◆ What needs to be done ◆
Which lines below contain "noise"? Copy every one of them.

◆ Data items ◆

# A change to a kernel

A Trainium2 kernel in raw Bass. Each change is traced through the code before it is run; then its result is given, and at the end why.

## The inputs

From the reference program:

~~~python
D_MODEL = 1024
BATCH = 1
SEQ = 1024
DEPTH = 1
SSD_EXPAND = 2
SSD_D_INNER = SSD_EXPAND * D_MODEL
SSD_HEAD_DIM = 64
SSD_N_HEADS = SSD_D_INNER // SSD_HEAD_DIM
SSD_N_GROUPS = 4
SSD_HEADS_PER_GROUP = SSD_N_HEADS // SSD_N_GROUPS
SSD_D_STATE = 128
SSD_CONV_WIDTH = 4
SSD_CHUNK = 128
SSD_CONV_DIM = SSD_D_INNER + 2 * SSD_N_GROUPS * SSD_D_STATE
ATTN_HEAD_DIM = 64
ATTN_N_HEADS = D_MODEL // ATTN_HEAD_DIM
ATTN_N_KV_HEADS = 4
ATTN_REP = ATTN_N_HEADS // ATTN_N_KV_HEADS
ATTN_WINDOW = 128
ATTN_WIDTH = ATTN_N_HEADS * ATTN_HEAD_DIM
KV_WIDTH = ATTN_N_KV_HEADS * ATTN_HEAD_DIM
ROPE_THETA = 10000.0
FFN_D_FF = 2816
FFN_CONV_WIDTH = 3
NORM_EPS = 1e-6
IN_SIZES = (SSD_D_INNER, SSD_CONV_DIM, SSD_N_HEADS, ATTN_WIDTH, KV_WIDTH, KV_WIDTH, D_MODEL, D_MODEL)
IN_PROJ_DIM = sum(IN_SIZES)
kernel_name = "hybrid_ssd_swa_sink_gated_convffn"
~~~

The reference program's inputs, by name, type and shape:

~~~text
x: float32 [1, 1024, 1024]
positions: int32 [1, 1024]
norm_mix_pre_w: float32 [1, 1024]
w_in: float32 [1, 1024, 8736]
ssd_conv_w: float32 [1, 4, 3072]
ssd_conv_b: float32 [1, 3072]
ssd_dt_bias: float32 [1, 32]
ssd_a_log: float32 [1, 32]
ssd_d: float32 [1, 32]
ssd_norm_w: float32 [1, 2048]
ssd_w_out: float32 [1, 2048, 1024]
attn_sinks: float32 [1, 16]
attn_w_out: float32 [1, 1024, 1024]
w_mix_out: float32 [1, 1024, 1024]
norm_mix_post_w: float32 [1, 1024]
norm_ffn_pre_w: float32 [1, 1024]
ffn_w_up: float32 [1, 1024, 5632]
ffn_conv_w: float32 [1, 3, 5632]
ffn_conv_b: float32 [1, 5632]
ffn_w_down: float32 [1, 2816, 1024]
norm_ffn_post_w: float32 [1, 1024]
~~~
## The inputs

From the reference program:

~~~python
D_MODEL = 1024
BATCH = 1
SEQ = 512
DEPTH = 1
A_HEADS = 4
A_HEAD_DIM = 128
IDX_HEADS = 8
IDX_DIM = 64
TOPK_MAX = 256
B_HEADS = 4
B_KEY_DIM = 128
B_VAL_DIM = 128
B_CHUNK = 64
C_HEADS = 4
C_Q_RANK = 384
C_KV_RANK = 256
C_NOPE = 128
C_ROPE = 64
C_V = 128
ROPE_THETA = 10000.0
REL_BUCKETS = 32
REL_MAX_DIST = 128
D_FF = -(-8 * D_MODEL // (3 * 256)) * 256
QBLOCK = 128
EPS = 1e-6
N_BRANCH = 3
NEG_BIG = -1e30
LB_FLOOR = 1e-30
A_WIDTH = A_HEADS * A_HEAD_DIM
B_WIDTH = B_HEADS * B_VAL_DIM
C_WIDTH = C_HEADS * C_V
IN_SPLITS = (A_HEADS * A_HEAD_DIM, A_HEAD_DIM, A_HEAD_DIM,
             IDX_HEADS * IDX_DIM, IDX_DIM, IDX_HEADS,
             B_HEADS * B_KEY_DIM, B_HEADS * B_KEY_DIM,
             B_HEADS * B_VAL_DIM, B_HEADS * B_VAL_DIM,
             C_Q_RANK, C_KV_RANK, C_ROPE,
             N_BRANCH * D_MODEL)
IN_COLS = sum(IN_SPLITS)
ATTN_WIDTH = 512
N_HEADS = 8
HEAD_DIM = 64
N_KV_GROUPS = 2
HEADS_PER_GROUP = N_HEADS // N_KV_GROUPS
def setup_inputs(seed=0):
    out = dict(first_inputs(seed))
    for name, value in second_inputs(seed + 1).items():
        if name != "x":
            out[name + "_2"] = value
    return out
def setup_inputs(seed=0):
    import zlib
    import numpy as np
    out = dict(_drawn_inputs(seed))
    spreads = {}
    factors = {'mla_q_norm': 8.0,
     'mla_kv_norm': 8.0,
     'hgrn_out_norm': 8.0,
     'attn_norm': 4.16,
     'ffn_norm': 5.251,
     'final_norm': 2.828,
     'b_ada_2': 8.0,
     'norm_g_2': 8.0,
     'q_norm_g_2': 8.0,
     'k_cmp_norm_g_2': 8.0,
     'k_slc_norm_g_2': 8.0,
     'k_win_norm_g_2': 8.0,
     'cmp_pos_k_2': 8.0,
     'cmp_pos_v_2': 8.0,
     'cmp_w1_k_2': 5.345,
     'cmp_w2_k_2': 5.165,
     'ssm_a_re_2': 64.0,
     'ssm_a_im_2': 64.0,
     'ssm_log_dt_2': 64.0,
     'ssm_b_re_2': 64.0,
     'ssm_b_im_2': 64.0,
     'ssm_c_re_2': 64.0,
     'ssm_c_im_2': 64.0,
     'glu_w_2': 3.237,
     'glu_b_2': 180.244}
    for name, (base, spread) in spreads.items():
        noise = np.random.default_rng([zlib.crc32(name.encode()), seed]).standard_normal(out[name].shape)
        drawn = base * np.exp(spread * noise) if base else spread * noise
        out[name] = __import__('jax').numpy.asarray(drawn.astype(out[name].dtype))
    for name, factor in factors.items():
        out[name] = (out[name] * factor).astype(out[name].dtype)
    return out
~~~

◆ Expected output ◆
        noise = np.random.default_rng([zlib.crc32(name.encode()), seed]).standard_normal(out[name].shape)
        drawn = base * np.exp(spread * noise) if base else spread * noise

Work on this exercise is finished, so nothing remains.